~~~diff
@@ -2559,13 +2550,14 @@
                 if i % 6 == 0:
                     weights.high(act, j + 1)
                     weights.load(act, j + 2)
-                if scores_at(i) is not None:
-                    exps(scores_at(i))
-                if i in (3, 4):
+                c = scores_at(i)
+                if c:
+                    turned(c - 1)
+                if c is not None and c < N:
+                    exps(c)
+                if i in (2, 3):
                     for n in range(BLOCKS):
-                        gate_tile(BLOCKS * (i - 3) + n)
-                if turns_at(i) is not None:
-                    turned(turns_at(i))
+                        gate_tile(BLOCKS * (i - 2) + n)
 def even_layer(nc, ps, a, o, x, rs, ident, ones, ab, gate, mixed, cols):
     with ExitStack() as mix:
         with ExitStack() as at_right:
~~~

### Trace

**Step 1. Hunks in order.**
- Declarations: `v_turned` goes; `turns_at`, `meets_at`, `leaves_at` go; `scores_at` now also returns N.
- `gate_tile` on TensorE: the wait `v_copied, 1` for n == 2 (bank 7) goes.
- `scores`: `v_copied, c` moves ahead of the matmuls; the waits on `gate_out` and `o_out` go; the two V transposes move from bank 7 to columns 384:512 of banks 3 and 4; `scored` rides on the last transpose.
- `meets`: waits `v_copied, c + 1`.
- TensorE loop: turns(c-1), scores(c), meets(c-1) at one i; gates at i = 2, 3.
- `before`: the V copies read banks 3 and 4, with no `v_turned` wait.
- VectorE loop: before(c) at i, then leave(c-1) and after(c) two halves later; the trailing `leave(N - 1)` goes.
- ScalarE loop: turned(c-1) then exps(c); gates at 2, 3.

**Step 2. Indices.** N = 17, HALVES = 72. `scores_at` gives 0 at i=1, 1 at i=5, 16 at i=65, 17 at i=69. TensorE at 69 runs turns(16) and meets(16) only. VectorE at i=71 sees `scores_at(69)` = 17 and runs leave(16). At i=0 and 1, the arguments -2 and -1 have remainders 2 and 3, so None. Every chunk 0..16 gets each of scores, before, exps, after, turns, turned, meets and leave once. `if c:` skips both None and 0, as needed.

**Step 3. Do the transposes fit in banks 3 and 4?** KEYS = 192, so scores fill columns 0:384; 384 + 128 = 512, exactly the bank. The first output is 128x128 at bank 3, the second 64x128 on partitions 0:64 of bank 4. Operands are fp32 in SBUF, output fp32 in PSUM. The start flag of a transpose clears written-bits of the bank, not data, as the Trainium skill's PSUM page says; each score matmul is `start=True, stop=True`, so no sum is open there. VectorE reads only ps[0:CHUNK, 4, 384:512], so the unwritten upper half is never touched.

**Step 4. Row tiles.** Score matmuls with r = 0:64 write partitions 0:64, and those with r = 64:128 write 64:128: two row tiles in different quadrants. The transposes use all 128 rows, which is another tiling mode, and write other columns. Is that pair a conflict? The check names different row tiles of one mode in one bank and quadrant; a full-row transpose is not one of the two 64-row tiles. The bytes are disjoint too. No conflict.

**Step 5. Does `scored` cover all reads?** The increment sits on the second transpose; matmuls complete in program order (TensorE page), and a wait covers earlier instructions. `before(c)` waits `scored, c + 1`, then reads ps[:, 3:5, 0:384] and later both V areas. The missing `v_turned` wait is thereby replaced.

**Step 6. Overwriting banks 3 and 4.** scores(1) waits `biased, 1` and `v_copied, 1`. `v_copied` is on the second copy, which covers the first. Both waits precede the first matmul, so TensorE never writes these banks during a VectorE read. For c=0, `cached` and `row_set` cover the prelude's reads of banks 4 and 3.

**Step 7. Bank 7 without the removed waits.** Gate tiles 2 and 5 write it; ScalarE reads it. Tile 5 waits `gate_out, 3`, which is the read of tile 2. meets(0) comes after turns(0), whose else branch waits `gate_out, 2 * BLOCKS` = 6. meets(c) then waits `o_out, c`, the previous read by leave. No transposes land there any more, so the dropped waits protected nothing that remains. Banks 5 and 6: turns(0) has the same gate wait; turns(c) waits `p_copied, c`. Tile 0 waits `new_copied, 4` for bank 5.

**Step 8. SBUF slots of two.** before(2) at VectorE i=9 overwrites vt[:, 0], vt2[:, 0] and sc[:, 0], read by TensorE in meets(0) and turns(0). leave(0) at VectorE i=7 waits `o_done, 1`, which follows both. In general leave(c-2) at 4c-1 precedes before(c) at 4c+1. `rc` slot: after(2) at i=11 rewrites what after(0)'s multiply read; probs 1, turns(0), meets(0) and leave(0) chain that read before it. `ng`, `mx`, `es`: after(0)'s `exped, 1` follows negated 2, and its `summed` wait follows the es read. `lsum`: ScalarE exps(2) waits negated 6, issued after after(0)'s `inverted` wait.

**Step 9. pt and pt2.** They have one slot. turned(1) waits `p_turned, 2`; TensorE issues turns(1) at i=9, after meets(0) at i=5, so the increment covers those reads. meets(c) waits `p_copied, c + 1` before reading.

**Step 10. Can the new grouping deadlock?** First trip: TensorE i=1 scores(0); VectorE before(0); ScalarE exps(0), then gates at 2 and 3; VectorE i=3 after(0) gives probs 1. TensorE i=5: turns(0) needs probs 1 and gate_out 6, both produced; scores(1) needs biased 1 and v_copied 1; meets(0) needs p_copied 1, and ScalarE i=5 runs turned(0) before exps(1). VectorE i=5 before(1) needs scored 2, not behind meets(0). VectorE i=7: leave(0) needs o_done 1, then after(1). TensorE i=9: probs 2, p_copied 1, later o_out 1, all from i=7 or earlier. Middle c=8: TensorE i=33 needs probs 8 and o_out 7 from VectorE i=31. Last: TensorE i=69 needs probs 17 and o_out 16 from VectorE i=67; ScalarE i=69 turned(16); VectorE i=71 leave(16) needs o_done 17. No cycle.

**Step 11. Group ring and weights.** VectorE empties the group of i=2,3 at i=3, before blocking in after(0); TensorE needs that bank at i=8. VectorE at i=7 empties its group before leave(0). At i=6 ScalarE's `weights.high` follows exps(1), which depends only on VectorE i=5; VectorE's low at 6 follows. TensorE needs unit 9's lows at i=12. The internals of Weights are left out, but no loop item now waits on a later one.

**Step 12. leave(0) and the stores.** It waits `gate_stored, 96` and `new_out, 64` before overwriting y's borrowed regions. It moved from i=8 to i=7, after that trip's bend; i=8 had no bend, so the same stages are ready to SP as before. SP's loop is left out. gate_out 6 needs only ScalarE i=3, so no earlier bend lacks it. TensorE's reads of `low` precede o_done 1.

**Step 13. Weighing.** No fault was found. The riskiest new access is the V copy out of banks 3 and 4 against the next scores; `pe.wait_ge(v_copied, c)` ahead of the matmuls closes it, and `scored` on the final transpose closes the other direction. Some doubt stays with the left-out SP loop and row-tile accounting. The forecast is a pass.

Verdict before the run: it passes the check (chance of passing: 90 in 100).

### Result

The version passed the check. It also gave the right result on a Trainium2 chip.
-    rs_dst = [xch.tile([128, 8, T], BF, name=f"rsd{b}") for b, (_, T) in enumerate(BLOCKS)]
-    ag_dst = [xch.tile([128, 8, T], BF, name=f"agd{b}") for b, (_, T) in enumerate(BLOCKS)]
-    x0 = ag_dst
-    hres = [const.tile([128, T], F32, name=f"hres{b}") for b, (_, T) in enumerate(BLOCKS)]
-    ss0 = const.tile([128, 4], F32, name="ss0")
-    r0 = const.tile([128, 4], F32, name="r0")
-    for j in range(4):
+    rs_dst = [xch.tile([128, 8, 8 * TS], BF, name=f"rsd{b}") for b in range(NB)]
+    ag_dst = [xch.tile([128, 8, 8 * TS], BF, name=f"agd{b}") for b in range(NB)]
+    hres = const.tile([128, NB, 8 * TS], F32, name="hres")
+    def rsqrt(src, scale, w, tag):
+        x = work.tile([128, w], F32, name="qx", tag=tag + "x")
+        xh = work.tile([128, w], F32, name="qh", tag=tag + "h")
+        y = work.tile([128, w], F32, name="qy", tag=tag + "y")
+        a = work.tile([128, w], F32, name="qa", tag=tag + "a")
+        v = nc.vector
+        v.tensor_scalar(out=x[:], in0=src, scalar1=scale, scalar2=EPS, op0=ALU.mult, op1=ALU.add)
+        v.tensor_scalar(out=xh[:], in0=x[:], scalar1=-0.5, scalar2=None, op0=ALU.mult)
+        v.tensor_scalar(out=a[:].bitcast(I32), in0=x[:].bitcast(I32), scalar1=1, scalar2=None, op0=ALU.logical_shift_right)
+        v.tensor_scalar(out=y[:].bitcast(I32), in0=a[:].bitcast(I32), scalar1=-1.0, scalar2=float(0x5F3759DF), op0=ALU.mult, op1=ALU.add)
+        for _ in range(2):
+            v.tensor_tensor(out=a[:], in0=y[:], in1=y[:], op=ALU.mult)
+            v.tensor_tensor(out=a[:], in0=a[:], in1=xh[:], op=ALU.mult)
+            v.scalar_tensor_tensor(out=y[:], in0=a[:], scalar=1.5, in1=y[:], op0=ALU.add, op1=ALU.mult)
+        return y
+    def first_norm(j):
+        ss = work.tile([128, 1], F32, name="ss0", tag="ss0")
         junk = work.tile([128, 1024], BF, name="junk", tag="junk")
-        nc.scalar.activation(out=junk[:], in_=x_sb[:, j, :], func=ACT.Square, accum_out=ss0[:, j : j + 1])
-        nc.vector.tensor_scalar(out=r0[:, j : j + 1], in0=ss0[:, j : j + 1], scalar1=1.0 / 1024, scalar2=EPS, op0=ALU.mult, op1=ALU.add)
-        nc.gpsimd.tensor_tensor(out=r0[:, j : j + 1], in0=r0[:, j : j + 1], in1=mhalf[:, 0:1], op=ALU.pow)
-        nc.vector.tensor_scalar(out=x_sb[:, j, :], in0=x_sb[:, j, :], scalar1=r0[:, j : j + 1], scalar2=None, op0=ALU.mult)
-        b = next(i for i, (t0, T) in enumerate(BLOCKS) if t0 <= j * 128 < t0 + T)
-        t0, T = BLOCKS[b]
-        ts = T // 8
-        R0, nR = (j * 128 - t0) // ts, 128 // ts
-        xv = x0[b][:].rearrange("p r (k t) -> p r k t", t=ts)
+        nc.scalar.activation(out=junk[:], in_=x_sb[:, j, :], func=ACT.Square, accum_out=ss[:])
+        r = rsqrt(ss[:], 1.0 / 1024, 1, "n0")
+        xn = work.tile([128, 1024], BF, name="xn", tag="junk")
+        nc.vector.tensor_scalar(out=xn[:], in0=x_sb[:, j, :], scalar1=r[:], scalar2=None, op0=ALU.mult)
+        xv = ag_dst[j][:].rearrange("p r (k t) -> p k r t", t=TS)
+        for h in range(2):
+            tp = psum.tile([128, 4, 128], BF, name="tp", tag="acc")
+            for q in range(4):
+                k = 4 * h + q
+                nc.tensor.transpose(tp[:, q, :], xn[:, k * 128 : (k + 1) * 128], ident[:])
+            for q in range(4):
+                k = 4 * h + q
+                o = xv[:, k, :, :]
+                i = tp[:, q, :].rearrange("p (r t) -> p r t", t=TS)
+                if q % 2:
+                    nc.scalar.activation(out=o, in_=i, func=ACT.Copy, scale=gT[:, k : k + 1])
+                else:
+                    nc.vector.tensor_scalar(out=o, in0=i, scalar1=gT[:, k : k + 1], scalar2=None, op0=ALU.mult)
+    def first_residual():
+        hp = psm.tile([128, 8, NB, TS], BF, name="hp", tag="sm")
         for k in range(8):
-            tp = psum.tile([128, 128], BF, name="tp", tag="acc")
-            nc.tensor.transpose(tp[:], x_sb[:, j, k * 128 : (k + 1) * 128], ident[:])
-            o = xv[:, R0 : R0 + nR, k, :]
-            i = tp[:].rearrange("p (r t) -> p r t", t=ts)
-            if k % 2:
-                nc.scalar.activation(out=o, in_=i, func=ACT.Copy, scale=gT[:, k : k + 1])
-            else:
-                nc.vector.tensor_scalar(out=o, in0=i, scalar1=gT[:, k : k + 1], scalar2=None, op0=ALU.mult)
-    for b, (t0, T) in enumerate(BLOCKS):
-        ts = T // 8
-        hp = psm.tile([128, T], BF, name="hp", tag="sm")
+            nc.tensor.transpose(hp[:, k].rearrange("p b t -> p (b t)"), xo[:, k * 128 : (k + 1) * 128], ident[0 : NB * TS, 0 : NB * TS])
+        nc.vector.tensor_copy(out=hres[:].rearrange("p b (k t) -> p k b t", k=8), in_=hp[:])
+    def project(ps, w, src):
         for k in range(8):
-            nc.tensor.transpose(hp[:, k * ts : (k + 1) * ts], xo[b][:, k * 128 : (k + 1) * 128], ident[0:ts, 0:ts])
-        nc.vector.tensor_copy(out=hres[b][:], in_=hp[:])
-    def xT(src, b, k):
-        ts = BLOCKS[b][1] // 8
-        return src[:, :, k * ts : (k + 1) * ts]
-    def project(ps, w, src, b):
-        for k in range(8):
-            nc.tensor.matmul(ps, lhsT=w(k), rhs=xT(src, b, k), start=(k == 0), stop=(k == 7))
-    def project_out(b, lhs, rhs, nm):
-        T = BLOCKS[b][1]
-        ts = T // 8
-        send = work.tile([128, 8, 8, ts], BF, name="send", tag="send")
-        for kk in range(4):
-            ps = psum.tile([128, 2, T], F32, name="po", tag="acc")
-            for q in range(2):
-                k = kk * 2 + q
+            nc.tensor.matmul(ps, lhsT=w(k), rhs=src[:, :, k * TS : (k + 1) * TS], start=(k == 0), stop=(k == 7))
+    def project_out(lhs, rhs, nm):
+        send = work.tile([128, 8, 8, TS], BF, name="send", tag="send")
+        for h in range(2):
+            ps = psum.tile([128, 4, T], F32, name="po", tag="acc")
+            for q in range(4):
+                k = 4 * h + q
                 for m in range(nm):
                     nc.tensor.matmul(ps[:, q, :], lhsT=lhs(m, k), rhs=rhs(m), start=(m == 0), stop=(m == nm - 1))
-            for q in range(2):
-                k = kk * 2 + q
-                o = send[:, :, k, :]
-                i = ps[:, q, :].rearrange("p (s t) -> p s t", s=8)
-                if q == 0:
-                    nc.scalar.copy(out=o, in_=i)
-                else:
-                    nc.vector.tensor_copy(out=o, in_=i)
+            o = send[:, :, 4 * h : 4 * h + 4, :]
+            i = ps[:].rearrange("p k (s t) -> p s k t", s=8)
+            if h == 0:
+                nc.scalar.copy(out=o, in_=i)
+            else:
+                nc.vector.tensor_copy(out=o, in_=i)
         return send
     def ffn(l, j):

- **Task prompt**:
Copy out only the lines above from the one with "the last transpose." to the one with "the V copies", inclusive, exactly as they stand.

- **Answer**:
- `scores`: `v_copied, c` moves ahead of the matmuls; the waits on `gate_out` and `o_out` go; the two V transposes move from bank 7 to columns 384:512 of banks 3 and 4; `scored` rides on the last transpose.
- `meets`: waits `v_copied, c + 1`.
- TensorE loop: turns(c-1), scores(c), meets(c-1) at one i; gates at i = 2, 3.
- `before`: the V copies read banks 3 and 4, with no `v_turned` wait.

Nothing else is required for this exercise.